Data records
_ _ _ _
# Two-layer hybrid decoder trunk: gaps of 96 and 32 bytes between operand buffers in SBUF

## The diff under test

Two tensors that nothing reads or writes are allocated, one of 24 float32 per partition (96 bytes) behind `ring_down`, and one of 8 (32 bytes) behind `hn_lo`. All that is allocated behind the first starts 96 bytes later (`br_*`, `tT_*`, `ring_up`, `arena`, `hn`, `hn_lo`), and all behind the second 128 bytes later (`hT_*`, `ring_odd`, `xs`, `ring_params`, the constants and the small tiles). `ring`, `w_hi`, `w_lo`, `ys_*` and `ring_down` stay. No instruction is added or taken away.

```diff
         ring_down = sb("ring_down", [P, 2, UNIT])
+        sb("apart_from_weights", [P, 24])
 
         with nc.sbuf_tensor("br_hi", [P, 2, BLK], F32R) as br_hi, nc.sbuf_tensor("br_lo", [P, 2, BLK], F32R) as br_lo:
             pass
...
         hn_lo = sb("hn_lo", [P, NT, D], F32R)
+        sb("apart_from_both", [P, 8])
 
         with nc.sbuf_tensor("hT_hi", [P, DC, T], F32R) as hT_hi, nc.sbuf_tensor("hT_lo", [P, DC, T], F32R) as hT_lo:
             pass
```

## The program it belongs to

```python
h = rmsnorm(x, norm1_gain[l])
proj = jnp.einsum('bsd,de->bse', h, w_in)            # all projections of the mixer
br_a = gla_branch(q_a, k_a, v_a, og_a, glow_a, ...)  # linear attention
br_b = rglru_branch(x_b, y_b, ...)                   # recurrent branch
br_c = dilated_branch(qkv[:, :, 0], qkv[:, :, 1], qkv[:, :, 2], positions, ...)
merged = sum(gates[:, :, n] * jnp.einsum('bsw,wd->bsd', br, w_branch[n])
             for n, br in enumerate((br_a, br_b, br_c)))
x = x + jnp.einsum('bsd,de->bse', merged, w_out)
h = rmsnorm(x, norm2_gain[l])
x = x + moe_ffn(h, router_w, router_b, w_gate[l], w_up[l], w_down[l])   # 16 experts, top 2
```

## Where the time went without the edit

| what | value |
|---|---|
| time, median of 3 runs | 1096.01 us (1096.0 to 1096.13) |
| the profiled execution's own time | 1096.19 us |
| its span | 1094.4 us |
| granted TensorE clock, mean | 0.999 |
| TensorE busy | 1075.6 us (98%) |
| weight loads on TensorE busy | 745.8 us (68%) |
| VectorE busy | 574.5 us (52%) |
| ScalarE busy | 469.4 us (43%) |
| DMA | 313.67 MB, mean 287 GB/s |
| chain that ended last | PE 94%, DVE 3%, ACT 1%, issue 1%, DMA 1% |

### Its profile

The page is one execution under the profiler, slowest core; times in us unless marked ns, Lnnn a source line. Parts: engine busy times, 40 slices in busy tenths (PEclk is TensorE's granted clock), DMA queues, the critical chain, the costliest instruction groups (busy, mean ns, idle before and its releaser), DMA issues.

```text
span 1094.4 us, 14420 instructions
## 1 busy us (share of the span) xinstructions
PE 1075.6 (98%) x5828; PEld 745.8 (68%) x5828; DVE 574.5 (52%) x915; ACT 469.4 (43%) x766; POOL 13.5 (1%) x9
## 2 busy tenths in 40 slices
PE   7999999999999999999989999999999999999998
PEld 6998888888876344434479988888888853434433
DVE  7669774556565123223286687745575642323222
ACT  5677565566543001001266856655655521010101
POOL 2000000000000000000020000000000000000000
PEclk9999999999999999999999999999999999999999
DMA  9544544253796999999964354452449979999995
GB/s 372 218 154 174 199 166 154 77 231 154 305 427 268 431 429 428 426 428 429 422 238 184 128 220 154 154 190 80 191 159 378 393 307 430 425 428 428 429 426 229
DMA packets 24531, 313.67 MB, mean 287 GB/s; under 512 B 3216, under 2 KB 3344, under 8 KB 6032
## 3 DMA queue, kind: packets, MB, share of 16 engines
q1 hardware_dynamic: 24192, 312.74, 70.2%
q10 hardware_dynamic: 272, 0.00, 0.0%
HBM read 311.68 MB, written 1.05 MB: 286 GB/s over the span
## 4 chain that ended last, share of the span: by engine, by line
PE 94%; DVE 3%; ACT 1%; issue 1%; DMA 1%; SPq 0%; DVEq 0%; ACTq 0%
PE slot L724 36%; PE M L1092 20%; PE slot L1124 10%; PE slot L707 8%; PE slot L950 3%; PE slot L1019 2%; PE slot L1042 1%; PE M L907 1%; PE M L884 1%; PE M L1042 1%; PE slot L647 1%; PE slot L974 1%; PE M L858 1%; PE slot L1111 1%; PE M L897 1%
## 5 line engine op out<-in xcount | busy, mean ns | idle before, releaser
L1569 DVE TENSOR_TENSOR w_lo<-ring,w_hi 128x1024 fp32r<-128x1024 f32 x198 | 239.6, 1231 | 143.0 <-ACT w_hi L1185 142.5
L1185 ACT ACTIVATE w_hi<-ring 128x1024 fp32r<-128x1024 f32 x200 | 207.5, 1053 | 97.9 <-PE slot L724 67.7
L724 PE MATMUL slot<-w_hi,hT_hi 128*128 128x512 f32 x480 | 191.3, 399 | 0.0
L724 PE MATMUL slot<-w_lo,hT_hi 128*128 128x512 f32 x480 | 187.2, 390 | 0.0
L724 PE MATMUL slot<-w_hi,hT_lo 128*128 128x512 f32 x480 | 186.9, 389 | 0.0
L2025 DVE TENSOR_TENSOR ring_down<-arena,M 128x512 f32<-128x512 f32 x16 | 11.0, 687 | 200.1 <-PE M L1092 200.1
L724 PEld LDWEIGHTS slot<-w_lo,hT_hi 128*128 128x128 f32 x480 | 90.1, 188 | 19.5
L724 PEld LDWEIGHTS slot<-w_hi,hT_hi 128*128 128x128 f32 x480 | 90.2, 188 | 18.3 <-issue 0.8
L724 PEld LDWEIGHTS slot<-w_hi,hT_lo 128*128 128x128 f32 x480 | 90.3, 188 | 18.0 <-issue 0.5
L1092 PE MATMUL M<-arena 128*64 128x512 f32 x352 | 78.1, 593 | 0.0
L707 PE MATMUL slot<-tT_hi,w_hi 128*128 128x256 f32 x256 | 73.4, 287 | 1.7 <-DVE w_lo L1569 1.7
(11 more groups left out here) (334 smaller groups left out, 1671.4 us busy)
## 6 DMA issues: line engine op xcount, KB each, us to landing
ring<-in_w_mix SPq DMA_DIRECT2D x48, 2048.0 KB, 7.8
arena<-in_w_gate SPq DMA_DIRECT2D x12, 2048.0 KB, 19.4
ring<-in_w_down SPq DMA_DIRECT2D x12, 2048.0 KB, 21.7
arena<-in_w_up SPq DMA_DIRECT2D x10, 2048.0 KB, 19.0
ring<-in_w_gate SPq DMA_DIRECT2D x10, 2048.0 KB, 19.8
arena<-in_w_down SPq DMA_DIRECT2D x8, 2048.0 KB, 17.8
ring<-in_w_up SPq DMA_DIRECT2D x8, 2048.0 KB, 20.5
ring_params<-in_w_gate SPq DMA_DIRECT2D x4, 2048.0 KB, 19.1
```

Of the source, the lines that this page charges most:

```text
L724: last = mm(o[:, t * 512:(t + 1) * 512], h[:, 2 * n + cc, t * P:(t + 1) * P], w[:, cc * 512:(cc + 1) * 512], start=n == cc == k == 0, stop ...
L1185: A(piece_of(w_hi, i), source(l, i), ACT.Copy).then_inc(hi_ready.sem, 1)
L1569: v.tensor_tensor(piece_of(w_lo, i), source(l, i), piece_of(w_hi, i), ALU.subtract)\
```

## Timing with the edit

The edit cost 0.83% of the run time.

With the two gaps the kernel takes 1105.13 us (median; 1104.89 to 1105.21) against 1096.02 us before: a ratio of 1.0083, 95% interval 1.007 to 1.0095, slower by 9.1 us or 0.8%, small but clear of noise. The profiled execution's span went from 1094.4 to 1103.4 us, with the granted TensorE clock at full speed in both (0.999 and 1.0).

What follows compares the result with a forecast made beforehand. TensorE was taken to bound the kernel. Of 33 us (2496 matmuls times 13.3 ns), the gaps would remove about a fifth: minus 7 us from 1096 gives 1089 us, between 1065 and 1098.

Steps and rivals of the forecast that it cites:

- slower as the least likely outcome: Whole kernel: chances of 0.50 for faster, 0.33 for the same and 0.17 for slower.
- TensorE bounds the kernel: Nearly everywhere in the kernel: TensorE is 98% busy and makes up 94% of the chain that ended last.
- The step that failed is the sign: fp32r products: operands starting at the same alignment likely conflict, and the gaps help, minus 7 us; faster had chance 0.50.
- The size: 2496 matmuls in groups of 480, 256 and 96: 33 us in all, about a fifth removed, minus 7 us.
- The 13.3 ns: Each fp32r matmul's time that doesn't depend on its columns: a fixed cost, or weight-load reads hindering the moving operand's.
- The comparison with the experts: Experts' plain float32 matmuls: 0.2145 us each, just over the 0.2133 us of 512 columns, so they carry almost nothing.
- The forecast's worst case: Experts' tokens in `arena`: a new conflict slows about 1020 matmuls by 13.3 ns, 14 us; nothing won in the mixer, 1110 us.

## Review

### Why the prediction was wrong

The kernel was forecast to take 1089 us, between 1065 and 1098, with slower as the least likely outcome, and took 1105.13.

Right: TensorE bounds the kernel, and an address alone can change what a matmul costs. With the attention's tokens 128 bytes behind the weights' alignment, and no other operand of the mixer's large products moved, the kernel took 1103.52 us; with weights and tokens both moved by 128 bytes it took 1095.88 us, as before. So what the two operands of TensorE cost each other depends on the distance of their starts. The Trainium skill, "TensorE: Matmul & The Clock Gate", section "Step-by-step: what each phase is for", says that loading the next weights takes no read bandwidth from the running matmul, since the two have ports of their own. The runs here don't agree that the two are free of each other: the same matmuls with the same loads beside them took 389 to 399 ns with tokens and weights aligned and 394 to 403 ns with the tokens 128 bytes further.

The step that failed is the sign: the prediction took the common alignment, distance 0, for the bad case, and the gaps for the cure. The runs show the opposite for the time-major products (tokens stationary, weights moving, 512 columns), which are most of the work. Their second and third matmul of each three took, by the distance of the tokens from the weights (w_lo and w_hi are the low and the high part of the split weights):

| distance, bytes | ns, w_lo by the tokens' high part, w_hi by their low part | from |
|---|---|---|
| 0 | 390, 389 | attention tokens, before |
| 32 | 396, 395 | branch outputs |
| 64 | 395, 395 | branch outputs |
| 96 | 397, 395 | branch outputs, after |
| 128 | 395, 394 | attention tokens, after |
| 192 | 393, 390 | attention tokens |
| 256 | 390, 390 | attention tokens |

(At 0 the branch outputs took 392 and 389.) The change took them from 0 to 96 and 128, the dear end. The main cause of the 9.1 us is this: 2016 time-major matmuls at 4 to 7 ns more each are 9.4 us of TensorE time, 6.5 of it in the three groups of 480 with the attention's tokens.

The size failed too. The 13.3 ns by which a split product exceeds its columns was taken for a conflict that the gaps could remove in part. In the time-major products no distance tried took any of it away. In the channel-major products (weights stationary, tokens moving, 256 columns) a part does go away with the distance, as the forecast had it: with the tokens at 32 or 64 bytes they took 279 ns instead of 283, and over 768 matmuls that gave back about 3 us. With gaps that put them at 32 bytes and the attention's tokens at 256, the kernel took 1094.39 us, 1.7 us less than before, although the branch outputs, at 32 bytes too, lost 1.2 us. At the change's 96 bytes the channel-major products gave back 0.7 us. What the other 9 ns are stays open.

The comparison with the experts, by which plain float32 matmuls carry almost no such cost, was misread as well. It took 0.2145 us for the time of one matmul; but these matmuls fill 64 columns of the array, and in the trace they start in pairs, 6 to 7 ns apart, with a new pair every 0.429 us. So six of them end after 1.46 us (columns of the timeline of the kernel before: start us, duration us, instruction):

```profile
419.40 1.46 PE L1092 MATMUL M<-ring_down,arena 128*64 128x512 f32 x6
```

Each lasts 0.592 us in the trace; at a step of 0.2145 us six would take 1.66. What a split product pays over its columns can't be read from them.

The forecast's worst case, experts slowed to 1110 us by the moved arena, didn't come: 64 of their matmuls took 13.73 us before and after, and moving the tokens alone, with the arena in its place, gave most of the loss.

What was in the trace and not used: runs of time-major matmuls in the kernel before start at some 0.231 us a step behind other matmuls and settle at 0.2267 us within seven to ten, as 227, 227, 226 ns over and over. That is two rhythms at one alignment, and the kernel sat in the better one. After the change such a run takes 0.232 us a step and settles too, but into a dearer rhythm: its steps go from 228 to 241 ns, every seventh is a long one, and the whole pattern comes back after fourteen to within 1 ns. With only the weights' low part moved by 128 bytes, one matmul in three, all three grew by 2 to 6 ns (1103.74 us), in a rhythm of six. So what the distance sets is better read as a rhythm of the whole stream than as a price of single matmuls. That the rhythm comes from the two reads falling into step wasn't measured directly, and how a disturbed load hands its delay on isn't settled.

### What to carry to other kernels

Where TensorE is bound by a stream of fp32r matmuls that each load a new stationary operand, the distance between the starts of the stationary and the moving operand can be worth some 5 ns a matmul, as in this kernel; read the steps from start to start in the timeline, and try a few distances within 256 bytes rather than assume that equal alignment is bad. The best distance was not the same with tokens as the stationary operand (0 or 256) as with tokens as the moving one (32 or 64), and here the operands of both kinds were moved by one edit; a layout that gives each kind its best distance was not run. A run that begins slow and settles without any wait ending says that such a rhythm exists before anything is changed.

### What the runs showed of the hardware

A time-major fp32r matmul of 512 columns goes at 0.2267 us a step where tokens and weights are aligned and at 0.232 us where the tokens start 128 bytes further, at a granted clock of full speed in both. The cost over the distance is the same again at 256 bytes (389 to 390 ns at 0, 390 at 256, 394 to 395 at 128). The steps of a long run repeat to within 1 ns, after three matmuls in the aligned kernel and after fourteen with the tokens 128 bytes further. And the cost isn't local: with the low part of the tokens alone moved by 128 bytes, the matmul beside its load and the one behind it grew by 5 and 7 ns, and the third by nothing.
_ _ _ _
• _About this task_
Which lines hold the word "tenths"? Return all of them from the records above.

• _Output below_
The page is one execution under the profiler, slowest core; times in us unless marked ns, Lnnn a source line. Parts: engine busy times, 40 slices in busy tenths (PEclk is TensorE's granted clock), DMA queues, the critical chain, the costliest instruction groups (busy, mean ns, idle before and its releaser), DMA issues.
## 2 busy tenths in 40 slices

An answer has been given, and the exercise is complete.